Work task:
Scan the lines below for "None"; report the number of lines that contain it, and only that.

*** Block opens ***

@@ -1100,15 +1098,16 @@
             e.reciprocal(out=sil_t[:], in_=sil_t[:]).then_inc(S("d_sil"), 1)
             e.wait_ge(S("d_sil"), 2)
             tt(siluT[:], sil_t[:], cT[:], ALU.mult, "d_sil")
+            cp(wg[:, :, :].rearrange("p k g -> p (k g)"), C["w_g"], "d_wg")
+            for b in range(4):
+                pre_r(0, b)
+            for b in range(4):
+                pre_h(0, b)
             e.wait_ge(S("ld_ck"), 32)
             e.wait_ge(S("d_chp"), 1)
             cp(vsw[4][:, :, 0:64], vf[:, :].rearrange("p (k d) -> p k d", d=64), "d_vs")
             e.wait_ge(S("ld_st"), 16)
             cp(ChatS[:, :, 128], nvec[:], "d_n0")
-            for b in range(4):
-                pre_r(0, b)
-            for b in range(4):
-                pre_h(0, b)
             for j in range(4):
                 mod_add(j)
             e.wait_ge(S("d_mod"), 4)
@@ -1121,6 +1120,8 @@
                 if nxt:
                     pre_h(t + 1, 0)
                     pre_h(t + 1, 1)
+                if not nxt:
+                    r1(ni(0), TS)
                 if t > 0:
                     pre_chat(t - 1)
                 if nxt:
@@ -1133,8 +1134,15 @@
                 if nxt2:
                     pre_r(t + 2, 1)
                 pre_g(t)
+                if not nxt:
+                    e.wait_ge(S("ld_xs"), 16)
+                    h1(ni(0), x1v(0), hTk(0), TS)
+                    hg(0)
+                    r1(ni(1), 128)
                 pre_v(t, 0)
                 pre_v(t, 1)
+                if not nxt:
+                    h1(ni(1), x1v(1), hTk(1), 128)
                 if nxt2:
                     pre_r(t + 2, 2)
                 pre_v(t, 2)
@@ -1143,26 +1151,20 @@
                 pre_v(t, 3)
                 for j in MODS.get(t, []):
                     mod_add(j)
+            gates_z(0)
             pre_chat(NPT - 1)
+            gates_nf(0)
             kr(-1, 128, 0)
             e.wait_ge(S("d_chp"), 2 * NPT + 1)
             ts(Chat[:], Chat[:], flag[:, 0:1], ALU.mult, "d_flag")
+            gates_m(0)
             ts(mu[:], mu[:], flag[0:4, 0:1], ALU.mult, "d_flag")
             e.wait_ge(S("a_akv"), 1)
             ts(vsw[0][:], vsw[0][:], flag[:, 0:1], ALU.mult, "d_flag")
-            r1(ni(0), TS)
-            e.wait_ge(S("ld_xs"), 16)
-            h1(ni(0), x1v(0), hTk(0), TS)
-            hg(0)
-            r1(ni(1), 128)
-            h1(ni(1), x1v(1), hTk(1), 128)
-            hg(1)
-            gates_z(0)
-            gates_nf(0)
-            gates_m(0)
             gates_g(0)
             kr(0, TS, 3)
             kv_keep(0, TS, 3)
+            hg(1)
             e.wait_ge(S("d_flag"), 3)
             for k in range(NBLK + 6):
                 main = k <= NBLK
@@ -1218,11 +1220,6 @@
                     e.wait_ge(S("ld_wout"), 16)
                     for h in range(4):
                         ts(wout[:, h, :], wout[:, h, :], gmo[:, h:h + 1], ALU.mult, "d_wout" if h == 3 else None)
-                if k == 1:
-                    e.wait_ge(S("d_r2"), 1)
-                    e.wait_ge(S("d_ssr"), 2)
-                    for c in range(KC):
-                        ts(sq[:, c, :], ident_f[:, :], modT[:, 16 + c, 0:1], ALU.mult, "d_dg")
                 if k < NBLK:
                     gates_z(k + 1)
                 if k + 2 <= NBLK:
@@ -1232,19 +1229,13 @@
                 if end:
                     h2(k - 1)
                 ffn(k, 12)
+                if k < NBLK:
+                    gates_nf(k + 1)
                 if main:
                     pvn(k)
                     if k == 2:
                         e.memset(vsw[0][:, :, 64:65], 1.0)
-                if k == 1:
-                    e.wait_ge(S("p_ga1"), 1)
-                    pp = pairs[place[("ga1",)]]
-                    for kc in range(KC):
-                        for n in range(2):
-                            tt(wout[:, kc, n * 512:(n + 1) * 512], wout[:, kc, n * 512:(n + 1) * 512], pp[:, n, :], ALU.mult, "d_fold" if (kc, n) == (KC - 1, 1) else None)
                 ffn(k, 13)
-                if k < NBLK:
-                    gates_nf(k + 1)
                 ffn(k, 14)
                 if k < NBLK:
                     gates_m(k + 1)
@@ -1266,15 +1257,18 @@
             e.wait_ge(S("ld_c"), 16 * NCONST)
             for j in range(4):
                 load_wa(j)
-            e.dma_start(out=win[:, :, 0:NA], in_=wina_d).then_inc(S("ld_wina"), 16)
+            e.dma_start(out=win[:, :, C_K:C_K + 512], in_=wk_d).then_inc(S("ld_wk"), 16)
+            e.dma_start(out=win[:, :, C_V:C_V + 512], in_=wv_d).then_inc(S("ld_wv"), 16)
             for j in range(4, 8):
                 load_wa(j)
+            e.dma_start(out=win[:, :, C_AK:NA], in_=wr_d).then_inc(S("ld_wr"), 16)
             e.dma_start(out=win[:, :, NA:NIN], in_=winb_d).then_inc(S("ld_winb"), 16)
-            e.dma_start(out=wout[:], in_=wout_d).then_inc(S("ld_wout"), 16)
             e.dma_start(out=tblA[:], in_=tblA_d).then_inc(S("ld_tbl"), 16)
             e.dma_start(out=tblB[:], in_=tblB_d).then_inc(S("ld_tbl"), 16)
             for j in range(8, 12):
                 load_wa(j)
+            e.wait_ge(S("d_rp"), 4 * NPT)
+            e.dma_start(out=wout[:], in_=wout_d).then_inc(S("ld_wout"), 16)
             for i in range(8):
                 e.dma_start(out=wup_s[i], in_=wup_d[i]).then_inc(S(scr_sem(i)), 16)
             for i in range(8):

*** Block closes ***

Written answer:
2